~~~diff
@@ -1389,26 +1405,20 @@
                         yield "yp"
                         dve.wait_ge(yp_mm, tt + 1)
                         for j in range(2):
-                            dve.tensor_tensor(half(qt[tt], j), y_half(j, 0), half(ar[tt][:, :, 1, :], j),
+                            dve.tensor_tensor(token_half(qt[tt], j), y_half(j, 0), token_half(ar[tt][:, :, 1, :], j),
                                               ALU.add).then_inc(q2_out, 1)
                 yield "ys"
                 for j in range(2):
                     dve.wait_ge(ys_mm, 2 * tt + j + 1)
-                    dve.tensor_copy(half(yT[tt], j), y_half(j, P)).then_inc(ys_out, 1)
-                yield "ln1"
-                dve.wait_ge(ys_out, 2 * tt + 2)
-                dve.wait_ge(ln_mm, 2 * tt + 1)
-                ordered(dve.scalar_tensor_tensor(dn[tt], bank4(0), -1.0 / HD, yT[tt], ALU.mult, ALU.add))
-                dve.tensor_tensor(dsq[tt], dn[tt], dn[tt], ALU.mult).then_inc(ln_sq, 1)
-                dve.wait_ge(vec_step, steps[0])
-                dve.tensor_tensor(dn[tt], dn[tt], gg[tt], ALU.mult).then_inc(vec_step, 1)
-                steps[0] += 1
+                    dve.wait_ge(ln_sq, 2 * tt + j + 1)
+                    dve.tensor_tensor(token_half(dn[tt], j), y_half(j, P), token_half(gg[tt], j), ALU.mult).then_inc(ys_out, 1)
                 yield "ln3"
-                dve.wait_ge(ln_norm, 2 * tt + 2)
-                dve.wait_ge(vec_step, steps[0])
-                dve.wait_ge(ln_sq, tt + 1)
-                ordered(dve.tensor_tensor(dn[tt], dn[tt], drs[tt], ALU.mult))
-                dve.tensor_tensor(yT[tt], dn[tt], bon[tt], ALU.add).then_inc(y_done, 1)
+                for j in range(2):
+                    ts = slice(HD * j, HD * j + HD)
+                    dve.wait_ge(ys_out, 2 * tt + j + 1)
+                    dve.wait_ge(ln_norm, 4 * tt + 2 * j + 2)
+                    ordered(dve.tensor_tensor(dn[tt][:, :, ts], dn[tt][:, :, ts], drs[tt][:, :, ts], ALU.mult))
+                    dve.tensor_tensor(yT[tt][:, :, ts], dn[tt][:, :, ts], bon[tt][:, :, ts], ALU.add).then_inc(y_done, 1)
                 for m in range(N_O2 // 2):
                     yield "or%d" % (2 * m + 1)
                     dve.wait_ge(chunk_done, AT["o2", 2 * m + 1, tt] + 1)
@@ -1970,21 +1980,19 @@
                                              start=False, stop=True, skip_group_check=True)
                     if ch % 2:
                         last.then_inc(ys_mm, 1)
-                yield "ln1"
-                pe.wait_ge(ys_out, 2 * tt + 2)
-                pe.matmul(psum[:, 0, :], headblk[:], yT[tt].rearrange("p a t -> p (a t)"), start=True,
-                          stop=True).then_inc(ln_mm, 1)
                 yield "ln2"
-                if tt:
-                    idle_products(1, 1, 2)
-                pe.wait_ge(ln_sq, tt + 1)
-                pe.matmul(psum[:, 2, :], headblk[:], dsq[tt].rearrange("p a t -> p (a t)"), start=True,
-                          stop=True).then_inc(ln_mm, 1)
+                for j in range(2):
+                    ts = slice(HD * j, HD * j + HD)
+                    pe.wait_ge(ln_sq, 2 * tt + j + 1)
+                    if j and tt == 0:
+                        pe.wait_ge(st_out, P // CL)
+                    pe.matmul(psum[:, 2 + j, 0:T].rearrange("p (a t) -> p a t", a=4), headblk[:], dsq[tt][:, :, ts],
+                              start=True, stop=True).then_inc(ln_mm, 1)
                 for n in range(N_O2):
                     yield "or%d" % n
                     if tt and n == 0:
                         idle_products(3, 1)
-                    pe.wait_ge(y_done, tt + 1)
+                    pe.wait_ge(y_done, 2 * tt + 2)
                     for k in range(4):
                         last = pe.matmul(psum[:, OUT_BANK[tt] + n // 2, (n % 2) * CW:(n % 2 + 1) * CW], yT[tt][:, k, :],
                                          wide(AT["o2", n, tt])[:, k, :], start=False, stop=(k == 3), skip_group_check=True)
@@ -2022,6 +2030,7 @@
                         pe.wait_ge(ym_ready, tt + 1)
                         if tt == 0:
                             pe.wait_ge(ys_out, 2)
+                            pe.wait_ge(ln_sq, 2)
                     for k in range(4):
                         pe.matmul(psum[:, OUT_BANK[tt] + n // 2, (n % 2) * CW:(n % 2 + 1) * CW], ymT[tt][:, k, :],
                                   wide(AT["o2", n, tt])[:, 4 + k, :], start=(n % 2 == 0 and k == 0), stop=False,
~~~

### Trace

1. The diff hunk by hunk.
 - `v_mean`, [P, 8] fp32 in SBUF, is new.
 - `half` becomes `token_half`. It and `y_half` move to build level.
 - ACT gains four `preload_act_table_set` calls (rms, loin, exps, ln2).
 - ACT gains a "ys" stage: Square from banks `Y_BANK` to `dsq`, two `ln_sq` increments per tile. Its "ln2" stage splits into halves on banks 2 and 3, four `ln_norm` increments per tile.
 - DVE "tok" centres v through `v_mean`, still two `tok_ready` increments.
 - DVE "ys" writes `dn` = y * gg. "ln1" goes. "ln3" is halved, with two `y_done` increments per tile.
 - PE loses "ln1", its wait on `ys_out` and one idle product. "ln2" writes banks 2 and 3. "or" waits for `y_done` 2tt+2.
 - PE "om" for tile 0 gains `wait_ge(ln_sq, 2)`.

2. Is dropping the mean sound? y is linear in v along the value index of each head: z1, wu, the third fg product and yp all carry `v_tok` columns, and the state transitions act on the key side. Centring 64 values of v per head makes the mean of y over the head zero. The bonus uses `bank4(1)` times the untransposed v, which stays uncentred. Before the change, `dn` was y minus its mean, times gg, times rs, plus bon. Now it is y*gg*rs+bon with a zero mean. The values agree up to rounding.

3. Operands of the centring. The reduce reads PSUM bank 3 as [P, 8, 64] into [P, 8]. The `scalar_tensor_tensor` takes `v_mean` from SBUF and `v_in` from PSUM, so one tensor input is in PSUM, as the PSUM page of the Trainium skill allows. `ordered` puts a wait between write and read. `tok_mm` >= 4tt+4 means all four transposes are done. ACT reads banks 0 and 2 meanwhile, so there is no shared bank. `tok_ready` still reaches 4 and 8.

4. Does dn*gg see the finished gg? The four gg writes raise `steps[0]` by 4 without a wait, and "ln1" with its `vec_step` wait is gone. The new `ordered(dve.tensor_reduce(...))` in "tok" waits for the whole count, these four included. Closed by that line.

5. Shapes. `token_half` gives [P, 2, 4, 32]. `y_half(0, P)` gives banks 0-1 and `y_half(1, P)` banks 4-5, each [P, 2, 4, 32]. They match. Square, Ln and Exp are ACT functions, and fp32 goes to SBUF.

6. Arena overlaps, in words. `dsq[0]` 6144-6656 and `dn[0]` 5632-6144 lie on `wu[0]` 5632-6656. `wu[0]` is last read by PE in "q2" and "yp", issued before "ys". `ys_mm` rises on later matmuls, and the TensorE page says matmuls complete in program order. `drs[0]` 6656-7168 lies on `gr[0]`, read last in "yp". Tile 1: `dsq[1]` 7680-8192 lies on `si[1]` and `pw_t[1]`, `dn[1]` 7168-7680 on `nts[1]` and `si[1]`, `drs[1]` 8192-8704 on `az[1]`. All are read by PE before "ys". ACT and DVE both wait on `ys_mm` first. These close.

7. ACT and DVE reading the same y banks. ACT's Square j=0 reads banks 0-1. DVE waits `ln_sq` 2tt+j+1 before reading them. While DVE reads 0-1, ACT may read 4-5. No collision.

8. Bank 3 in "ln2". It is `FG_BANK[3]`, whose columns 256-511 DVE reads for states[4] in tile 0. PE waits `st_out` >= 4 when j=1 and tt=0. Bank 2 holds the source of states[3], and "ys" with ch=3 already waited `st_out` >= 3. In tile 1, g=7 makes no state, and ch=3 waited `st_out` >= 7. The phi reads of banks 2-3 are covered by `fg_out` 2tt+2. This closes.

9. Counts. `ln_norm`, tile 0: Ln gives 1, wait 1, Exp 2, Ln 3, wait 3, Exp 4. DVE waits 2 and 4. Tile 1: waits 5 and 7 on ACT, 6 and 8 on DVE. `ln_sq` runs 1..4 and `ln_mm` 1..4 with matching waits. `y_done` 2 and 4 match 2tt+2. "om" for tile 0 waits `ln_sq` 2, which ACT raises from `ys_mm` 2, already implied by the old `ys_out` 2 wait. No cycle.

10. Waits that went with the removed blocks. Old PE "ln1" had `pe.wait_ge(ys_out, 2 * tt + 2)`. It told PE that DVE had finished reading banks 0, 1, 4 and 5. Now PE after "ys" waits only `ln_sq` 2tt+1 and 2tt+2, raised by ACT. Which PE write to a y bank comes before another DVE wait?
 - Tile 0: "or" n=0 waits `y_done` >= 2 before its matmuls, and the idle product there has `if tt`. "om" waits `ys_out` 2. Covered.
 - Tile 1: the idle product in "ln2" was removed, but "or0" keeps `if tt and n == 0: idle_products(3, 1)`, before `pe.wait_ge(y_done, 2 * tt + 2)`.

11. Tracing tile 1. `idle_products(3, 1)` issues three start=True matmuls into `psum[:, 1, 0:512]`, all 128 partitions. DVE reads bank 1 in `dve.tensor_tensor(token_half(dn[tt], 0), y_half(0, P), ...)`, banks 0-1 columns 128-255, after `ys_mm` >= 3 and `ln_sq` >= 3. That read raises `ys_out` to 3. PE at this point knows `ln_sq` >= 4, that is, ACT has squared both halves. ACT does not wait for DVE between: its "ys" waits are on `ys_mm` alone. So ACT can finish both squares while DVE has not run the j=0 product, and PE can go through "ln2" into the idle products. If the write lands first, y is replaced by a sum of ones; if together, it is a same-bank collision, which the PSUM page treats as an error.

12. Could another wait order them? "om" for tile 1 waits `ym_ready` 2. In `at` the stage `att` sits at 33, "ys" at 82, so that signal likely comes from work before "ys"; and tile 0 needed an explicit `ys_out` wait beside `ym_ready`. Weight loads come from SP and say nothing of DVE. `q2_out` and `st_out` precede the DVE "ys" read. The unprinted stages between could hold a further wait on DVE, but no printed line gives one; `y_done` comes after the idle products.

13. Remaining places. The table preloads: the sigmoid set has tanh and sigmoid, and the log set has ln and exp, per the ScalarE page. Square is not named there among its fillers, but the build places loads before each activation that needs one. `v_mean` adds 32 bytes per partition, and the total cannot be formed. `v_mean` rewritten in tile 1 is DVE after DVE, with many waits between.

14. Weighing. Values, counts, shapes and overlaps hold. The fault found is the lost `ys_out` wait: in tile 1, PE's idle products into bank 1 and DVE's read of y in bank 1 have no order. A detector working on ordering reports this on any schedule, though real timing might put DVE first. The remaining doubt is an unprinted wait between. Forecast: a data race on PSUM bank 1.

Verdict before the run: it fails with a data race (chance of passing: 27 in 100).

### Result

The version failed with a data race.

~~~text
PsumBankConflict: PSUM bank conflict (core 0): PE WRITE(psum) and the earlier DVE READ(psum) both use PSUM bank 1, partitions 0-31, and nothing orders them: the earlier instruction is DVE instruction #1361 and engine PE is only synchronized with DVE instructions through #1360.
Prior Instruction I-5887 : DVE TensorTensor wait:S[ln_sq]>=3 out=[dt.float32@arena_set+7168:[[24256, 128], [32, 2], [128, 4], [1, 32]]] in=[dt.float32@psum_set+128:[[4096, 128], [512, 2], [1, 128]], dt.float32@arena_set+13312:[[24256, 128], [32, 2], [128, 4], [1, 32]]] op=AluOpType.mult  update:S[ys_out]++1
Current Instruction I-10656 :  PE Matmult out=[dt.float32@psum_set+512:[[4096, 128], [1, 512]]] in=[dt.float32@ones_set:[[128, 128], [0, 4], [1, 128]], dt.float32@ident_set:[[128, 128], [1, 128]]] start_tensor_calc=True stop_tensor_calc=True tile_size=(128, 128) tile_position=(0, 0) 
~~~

### Problem
The total wanted is the number of lines in the entries above that contain "only". Give it alone.

### Answer box
2